## About this task
Write out, from the entries below, exactly the lines that run between the lines holding "SSM_STATE = 64" and "MOBA_HEADS = D_MOBA // HEAD_DIM", inclusive, and stop there.
-------- Supplied information --------
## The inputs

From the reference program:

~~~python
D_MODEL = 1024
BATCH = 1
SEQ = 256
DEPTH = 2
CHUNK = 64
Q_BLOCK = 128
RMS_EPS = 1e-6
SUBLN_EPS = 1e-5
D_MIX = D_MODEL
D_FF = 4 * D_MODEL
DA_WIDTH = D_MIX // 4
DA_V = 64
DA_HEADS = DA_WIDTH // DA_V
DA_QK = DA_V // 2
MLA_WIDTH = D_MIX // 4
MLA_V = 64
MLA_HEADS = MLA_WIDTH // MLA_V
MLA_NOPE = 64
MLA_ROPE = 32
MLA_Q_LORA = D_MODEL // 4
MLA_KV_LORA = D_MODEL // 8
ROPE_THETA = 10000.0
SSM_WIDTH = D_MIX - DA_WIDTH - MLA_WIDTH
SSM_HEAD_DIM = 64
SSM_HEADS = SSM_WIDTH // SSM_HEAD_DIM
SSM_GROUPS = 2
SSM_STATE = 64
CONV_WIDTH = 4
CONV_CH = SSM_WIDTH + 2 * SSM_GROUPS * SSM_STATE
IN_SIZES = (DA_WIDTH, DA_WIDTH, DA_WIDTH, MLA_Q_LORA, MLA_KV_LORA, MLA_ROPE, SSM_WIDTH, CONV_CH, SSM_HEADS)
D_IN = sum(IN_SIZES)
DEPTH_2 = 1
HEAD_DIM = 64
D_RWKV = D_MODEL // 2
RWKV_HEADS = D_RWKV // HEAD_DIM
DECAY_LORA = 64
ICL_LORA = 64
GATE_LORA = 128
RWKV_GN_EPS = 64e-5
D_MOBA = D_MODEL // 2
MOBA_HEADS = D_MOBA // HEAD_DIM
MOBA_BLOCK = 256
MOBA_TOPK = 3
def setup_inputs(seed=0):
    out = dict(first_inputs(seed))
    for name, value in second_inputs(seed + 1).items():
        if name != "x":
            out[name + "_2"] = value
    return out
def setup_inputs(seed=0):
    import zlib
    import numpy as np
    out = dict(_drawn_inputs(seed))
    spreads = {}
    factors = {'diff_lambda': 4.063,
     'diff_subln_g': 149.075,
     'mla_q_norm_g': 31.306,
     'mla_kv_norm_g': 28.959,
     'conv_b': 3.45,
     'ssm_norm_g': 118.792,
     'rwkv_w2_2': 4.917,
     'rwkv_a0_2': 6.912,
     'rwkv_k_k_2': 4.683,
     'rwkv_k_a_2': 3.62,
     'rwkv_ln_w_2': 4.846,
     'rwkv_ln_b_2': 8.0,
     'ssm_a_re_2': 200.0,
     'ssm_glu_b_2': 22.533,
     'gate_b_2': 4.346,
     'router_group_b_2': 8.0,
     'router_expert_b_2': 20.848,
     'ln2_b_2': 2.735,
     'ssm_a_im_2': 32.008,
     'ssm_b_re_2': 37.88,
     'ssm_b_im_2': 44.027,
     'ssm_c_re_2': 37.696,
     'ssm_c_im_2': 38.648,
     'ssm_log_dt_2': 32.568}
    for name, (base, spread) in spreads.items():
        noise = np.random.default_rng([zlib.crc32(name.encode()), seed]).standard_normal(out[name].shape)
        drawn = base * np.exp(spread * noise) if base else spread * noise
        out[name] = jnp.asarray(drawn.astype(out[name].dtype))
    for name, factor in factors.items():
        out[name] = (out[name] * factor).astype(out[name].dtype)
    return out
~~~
--------
## Reply to the task
SSM_STATE = 64
CONV_WIDTH = 4
CONV_CH = SSM_WIDTH + 2 * SSM_GROUPS * SSM_STATE
IN_SIZES = (DA_WIDTH, DA_WIDTH, DA_WIDTH, MLA_Q_LORA, MLA_KV_LORA, MLA_ROPE, SSM_WIDTH, CONV_CH, SSM_HEADS)
D_IN = sum(IN_SIZES)
DEPTH_2 = 1
HEAD_DIM = 64
D_RWKV = D_MODEL // 2
RWKV_HEADS = D_RWKV // HEAD_DIM
DECAY_LORA = 64
ICL_LORA = 64
GATE_LORA = 128
RWKV_GN_EPS = 64e-5
D_MOBA = D_MODEL // 2
MOBA_HEADS = D_MOBA // HEAD_DIM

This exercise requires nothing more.